* [STORED DATA]:
________________________________________
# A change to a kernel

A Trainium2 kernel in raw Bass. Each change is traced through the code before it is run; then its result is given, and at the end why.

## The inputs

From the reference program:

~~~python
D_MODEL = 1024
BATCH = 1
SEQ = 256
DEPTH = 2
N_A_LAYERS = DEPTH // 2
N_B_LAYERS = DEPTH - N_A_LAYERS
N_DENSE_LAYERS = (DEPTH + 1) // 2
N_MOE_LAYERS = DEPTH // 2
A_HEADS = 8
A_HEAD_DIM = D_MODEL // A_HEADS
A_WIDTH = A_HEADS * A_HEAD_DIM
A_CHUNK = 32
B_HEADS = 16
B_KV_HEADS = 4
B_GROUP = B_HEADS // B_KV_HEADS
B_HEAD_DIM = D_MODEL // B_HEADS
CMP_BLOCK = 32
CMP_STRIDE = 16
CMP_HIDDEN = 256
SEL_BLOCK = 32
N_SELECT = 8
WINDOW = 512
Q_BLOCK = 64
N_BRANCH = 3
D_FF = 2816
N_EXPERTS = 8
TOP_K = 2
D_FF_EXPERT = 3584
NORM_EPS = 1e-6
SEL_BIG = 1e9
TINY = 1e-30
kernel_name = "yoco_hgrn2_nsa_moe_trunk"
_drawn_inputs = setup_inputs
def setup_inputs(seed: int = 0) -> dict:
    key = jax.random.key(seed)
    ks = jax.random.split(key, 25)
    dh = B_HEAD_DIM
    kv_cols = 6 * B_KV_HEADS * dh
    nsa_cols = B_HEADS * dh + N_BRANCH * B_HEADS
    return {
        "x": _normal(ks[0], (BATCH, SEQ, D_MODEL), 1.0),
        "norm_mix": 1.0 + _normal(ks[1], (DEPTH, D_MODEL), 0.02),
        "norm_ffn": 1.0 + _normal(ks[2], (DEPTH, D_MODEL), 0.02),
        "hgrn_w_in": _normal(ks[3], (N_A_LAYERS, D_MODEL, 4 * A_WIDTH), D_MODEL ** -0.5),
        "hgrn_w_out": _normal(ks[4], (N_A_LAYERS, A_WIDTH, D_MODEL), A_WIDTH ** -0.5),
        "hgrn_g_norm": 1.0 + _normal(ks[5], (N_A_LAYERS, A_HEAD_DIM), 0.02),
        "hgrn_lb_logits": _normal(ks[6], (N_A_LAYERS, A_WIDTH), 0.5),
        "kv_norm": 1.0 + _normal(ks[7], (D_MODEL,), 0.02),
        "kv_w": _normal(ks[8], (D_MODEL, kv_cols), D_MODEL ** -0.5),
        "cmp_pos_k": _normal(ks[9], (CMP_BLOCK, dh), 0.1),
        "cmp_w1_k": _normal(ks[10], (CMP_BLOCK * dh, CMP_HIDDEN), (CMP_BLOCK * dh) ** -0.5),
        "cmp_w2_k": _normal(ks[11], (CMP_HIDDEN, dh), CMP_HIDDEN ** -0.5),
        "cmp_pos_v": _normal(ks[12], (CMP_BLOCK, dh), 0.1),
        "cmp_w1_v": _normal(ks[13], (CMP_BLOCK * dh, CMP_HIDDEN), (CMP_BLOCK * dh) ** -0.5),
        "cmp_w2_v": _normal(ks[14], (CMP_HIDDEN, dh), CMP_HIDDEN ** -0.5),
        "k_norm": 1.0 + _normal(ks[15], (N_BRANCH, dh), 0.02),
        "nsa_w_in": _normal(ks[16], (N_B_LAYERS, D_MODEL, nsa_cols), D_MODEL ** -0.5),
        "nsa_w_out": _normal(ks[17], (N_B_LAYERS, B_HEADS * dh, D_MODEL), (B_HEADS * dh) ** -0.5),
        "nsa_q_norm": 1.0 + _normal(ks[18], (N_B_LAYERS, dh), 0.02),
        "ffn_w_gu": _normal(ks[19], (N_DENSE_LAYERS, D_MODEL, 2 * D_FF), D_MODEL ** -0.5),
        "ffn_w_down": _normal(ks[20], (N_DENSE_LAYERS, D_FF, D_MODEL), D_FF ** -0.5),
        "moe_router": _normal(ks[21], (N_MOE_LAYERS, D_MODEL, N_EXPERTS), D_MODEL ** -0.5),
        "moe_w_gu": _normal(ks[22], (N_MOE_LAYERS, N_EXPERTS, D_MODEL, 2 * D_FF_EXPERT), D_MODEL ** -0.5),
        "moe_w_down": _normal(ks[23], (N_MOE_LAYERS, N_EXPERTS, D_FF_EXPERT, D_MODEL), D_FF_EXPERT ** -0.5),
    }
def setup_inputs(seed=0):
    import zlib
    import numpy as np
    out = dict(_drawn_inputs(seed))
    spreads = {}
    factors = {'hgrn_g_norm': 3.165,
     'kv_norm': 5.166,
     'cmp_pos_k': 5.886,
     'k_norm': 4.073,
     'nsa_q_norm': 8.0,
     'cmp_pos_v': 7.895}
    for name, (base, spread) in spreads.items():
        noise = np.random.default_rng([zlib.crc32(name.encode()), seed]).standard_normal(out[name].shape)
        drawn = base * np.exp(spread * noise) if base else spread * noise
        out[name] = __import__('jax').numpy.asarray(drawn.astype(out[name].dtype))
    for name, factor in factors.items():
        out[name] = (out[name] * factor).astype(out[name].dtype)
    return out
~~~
________________________________________
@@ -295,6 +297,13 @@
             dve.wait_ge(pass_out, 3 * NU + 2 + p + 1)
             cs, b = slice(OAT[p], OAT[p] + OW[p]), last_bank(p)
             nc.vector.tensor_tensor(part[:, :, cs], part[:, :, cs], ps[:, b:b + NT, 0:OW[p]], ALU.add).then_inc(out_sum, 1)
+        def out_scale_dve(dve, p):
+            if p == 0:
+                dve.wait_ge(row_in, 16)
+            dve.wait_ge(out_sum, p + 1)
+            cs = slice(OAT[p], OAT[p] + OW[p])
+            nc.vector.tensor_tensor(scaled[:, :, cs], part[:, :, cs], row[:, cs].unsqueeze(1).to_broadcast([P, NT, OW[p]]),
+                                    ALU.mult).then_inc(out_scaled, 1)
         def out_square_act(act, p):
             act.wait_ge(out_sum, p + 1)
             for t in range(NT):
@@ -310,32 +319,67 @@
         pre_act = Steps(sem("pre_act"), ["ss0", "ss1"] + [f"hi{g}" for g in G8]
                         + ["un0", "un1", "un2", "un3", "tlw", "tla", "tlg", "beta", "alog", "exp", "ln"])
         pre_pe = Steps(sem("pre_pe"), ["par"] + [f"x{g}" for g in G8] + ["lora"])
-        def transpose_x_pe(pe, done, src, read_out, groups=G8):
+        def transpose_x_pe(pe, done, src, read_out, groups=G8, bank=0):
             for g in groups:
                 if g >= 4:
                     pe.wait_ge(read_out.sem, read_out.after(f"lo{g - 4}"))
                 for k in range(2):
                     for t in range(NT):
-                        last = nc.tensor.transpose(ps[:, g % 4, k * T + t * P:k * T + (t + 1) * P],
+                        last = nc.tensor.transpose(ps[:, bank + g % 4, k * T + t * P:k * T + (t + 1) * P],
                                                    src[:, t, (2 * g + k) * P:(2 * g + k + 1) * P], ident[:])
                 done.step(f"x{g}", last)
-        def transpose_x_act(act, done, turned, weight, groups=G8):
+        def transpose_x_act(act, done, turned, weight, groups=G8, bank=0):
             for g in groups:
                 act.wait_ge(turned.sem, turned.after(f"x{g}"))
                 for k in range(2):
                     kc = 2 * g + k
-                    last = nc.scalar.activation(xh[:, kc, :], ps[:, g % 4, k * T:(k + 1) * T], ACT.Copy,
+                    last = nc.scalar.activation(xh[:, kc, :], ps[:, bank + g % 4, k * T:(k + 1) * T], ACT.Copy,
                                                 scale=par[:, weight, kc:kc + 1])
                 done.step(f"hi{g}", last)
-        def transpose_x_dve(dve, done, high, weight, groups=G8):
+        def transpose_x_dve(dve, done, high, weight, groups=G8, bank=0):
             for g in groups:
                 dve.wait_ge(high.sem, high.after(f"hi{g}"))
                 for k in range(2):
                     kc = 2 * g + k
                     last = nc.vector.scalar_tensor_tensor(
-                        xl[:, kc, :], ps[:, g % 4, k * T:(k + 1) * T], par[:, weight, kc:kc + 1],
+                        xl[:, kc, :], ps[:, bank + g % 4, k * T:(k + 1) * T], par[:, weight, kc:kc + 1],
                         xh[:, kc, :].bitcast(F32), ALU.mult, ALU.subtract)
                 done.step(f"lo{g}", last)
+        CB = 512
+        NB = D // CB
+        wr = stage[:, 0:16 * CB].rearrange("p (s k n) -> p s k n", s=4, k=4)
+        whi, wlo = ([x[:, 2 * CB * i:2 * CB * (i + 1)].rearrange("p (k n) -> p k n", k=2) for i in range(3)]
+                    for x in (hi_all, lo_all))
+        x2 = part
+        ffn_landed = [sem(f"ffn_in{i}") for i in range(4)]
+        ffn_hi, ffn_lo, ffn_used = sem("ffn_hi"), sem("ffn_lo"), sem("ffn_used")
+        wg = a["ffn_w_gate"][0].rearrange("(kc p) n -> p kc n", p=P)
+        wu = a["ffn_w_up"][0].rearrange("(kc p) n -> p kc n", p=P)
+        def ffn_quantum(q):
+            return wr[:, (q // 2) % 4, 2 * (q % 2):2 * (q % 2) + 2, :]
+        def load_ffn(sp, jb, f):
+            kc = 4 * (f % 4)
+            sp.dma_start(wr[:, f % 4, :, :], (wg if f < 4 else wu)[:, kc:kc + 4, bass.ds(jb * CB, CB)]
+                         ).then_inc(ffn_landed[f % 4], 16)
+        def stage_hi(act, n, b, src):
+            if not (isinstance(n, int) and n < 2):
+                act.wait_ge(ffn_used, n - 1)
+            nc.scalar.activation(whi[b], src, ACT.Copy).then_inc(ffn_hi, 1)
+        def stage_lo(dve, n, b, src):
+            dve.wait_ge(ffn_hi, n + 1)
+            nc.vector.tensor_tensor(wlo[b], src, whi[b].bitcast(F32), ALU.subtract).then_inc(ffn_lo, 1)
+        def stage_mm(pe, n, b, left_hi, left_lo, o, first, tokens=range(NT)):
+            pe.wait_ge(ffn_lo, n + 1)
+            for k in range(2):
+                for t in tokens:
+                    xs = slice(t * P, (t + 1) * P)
________________________________________
* [GOAL OF THE EXERCISE]: Note how many lines in the data above have the string "factors" in them, and give that number by itself.

* [SOLUTION]: 2